EXERCISE GOAL — Which lines of the data contain the string "CHUNKS"? Copy every one.

PROVIDED MATERIAL —
########

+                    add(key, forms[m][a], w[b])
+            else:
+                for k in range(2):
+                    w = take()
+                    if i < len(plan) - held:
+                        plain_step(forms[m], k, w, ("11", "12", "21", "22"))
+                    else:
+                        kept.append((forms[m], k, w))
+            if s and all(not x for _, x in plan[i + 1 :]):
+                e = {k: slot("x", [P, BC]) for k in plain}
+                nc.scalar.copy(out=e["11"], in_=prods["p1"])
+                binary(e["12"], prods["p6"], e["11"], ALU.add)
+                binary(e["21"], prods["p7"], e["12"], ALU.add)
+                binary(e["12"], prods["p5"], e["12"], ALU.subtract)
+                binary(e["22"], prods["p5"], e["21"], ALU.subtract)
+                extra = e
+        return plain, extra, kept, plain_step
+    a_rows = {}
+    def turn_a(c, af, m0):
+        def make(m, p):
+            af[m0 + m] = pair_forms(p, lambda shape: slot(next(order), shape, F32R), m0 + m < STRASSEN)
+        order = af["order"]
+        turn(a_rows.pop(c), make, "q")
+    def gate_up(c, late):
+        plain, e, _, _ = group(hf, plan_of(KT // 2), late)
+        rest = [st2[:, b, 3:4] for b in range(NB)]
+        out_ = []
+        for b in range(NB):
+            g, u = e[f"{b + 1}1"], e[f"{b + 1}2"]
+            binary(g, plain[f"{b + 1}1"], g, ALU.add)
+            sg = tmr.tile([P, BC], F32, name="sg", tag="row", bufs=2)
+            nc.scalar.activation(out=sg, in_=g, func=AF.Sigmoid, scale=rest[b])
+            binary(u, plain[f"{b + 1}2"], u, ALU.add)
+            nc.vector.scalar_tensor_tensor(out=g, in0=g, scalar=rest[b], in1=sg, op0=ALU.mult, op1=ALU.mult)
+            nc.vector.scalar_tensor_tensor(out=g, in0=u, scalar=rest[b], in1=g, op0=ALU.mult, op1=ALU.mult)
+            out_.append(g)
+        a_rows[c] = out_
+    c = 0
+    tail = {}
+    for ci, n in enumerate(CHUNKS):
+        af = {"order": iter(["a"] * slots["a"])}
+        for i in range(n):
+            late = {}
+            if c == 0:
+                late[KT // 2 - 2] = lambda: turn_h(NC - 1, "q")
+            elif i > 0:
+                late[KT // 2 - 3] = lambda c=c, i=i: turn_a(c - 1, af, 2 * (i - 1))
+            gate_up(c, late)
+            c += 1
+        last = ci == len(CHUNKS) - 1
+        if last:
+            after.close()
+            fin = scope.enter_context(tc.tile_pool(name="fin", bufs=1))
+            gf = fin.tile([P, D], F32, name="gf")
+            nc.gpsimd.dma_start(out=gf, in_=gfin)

########

RESPONSE BELOW —
+    for ci, n in enumerate(CHUNKS):
+        last = ci == len(CHUNKS) - 1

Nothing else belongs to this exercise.